Your instructions.
Once you reach the line containing "go to Pool." in the entries below, write out that line and each one after it down to the line containing "is wrapped in", exactly and with nothing added.

- - -

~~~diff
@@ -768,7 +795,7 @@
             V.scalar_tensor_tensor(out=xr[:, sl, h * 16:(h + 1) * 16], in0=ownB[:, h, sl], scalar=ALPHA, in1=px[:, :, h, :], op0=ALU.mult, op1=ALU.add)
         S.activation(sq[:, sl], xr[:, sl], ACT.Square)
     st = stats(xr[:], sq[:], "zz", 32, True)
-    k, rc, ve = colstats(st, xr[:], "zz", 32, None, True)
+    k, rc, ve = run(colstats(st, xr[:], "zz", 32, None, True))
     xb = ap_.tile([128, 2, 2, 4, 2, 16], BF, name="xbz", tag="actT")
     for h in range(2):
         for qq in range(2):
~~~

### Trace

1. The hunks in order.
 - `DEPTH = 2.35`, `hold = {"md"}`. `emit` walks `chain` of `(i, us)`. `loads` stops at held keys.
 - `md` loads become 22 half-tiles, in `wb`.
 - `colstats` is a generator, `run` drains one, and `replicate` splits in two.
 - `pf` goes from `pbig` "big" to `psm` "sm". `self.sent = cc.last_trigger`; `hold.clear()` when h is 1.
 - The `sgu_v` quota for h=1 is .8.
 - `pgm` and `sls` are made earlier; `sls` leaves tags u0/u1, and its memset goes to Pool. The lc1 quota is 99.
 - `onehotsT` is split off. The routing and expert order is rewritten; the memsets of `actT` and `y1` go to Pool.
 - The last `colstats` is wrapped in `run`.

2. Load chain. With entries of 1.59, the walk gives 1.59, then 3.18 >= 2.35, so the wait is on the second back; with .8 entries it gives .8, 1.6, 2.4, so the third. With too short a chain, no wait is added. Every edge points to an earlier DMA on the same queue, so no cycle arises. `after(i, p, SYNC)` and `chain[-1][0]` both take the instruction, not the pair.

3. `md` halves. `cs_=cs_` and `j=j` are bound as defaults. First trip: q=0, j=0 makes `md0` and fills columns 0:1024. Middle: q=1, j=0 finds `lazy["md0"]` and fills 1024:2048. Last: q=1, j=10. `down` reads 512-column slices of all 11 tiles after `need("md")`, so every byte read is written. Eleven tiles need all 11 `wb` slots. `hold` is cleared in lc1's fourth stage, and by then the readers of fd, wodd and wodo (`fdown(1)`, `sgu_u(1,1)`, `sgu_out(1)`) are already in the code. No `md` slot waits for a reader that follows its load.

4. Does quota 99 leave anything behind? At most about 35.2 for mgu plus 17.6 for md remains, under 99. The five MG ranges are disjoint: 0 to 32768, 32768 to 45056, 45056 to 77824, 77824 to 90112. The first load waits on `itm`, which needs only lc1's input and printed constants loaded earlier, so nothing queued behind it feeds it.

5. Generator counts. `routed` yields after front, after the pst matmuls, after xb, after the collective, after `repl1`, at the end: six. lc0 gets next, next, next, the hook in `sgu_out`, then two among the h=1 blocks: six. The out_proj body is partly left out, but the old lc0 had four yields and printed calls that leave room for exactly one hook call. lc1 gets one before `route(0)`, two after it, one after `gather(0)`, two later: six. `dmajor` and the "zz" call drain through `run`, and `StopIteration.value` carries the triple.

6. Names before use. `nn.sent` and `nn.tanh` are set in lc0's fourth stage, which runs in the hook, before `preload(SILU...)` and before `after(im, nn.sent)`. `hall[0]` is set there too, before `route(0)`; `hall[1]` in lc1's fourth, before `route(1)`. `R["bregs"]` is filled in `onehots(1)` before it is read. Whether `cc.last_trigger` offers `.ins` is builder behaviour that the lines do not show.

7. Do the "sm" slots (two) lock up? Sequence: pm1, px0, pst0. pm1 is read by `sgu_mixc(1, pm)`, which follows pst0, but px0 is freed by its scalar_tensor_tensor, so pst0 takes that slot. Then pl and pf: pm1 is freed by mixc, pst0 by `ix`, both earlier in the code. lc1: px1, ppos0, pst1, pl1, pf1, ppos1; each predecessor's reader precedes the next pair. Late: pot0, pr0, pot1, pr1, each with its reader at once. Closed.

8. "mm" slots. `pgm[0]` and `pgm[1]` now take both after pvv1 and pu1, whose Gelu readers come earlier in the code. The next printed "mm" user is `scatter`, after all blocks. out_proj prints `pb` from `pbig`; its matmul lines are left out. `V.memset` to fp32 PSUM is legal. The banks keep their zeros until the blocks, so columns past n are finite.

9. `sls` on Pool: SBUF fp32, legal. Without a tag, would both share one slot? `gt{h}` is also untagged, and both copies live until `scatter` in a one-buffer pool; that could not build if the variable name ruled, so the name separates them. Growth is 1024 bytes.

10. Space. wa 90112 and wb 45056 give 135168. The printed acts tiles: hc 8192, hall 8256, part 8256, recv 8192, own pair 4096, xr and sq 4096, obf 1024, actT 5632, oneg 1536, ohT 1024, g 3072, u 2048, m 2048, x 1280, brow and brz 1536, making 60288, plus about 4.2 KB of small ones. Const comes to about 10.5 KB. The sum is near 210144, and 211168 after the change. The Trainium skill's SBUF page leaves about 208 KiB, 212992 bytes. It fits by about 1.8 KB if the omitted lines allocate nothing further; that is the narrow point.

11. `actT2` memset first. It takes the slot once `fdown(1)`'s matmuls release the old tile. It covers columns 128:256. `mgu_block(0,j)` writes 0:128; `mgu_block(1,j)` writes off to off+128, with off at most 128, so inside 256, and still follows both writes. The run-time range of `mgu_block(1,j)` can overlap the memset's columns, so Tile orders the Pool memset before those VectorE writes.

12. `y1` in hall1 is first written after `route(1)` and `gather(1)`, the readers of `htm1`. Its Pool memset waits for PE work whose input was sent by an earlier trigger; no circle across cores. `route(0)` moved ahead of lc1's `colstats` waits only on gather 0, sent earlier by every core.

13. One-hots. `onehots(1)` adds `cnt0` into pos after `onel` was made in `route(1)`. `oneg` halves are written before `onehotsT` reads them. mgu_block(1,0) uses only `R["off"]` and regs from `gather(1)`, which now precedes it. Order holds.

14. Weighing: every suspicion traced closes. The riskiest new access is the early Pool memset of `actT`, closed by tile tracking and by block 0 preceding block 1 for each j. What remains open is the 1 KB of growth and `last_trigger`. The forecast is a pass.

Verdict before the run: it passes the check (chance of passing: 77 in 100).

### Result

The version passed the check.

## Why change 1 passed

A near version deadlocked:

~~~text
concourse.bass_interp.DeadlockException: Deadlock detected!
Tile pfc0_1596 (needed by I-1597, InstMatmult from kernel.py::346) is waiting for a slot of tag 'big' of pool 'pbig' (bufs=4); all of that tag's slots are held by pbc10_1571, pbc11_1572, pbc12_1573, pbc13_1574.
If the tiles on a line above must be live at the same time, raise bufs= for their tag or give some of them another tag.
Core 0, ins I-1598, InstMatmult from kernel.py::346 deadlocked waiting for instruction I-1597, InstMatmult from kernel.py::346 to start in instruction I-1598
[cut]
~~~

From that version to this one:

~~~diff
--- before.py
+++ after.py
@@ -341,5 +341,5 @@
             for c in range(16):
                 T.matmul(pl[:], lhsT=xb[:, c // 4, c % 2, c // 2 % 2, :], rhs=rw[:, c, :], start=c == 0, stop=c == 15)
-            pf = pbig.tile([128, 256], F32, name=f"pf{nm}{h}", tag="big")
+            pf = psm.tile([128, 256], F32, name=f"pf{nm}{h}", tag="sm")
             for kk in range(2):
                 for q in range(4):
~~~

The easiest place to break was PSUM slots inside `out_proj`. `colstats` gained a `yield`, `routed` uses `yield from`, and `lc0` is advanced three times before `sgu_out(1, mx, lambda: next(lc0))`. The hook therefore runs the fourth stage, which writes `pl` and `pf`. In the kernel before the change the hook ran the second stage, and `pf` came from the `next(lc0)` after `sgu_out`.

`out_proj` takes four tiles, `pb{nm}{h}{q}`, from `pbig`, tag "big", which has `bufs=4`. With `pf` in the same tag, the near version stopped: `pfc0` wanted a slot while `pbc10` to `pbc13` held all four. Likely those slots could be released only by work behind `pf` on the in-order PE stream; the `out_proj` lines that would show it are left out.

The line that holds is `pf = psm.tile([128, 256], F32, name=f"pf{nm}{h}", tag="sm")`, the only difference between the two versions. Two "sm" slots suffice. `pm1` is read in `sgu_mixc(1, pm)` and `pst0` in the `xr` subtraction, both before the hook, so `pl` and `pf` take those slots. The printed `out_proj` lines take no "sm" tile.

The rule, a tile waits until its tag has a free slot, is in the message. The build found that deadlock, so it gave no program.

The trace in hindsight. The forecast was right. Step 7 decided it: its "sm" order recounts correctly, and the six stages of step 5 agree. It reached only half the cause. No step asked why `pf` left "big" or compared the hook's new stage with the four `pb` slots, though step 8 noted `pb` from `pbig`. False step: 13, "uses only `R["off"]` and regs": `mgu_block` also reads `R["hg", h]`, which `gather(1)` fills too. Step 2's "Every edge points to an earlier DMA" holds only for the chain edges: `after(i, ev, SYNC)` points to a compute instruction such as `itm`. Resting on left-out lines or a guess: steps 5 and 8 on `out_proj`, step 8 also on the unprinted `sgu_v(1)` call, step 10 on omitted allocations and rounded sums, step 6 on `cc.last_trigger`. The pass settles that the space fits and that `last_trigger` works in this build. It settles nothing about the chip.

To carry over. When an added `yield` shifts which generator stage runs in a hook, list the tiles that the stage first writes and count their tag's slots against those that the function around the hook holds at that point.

- - -

Solved exercise.
 - `onehotsT` is split off. The routing and expert order is rewritten; the memsets of `actT` and `y1` go to Pool.
 - The last `colstats` is wrapped in `run`.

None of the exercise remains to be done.